BEGIN

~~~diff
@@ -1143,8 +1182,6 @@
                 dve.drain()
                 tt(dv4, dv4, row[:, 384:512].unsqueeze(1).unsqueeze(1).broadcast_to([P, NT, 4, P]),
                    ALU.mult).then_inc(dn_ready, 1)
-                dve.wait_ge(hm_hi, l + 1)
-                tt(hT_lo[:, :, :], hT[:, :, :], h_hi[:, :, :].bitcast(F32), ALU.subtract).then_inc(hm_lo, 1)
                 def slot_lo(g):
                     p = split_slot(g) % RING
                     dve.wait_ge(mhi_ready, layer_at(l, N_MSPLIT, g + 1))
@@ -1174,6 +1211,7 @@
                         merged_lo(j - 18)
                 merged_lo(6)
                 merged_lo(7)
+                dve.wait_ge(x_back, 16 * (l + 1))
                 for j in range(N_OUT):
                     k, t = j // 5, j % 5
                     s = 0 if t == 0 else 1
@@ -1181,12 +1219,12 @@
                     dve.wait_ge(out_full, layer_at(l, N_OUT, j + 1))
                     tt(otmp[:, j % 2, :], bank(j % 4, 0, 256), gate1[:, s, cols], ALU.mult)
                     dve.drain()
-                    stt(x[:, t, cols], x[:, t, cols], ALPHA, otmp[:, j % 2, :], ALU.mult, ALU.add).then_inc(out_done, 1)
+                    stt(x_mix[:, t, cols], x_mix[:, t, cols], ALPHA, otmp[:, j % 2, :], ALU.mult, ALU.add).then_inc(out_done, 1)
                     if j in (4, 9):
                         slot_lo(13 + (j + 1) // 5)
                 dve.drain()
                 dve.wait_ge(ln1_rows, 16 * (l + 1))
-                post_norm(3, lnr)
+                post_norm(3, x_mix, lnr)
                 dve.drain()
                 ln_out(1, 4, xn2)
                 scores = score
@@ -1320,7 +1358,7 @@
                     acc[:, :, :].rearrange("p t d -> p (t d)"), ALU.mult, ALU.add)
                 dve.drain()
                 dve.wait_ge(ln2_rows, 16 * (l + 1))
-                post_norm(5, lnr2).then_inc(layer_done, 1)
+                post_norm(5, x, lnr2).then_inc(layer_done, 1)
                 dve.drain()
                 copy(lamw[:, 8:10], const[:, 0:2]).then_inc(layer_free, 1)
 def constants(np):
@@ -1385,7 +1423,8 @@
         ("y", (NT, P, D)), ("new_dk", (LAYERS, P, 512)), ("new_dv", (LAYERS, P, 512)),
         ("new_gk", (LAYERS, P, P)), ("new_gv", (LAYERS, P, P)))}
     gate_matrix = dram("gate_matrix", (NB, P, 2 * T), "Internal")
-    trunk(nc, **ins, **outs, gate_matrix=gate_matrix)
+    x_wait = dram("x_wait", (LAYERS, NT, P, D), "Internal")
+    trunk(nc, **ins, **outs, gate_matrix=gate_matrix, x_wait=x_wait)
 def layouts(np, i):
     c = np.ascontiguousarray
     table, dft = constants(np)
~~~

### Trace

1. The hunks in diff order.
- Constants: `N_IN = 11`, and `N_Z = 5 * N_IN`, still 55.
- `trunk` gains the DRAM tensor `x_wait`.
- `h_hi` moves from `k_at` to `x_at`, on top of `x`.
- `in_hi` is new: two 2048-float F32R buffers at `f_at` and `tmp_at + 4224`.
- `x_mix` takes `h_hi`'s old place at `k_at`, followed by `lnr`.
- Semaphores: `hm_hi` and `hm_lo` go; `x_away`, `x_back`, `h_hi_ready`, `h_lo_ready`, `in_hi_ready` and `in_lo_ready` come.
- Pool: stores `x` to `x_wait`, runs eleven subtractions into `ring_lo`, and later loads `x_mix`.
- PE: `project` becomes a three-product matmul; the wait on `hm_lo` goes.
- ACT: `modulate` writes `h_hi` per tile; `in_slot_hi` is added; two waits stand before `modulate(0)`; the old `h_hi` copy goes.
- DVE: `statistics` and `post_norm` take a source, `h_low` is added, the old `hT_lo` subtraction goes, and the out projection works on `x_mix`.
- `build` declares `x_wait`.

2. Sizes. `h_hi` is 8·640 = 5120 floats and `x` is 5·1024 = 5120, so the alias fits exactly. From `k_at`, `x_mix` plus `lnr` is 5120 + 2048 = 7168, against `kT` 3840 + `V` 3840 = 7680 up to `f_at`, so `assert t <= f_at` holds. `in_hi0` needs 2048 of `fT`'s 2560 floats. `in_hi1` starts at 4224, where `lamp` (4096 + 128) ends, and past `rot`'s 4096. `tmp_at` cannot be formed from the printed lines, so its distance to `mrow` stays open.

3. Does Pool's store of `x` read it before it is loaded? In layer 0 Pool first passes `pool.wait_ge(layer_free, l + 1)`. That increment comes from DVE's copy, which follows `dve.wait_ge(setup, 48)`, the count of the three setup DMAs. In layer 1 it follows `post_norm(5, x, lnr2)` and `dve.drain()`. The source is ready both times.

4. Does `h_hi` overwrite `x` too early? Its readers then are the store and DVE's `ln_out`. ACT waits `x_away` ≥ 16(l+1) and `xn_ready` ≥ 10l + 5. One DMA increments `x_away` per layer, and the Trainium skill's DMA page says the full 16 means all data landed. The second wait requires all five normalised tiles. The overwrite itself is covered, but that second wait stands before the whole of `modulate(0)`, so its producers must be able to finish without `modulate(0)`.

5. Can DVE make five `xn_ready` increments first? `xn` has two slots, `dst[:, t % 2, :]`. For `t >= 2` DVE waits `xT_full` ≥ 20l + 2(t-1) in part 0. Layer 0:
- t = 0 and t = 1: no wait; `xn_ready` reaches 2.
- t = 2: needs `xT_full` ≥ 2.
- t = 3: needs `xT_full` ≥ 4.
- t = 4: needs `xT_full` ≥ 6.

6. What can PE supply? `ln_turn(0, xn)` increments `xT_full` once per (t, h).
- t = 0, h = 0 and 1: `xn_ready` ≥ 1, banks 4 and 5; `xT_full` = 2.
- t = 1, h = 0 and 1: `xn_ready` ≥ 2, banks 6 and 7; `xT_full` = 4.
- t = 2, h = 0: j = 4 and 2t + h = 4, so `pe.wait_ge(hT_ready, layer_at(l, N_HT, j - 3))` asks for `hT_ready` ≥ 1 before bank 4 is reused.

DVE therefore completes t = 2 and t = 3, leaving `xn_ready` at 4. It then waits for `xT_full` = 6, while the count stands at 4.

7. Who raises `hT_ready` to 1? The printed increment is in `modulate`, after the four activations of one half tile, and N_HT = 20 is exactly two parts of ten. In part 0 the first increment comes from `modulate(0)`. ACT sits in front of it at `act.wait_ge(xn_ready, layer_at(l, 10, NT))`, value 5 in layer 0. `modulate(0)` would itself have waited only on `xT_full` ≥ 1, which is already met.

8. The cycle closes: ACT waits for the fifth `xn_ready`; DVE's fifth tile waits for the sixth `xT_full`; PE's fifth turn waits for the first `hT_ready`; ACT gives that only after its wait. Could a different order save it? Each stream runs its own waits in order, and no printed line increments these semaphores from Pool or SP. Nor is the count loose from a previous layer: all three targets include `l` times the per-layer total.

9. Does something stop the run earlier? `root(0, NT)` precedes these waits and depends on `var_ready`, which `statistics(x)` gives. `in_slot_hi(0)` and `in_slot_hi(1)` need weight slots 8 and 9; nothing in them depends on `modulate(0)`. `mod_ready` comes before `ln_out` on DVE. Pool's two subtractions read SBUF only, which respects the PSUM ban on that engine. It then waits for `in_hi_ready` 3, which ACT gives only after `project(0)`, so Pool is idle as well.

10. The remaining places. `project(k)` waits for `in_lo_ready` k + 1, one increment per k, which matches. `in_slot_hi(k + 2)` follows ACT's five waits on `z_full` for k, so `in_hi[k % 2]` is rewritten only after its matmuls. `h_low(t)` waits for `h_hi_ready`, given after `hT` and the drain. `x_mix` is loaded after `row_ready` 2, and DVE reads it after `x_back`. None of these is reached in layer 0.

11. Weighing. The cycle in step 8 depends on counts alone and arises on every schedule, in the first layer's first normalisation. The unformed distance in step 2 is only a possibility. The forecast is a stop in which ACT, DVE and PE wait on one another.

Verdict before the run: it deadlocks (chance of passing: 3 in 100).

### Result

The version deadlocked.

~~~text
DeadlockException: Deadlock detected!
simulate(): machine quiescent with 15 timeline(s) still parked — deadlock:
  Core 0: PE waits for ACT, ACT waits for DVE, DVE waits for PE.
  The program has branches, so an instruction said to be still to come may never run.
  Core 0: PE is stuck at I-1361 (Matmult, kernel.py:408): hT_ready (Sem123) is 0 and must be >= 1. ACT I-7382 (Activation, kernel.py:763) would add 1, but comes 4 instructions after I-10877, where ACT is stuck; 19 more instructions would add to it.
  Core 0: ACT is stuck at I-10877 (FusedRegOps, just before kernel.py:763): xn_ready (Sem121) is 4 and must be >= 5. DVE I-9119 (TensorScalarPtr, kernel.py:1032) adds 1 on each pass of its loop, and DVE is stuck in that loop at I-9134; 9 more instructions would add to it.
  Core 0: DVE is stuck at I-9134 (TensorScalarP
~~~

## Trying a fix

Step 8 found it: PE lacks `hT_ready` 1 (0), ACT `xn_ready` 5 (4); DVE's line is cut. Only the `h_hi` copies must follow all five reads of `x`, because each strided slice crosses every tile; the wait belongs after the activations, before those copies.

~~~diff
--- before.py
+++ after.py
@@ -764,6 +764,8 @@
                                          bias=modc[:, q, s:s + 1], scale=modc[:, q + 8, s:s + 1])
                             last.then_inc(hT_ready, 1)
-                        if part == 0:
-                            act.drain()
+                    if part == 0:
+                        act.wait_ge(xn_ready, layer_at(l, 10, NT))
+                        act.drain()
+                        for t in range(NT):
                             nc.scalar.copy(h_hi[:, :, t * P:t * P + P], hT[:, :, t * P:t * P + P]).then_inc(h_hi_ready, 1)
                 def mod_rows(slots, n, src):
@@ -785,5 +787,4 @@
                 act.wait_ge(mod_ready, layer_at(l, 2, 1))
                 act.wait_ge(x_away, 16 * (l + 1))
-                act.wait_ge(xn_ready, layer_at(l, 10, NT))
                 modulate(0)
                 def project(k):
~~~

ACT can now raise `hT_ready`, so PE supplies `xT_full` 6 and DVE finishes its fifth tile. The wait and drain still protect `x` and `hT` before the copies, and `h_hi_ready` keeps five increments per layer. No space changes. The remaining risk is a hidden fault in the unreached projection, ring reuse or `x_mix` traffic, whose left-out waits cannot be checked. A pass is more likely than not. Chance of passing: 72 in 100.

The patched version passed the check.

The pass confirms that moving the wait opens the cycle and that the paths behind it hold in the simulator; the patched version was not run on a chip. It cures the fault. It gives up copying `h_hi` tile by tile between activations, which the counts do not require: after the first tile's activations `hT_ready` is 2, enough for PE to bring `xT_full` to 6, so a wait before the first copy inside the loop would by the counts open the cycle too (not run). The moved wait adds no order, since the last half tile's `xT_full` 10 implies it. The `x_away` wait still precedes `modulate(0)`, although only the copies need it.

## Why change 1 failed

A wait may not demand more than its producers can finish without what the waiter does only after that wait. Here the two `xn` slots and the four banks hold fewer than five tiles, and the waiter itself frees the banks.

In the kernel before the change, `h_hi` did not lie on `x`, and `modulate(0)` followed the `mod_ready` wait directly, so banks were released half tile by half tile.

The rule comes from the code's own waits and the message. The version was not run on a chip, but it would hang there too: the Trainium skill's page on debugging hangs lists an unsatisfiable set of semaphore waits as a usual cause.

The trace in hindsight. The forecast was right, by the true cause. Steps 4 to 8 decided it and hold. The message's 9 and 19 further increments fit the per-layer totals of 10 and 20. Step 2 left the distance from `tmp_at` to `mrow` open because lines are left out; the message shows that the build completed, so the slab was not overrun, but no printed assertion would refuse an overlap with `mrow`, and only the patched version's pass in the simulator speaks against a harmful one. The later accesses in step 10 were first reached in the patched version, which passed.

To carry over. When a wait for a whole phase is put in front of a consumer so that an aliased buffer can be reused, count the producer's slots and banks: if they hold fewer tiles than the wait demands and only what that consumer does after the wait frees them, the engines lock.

END

What is required: Using only the data above, copy out the lines that include the word "added".

Your solution:
- ACT: `modulate` writes `h_hi` per tile; `in_slot_hi` is added; two waits stand before `modulate(0)`; the old `h_hi` copy goes.
- DVE: `statistics` and `post_norm` take a source, `h_low` is added, the old `hT_lo` subtraction goes, and the out projection works on `x_mix`.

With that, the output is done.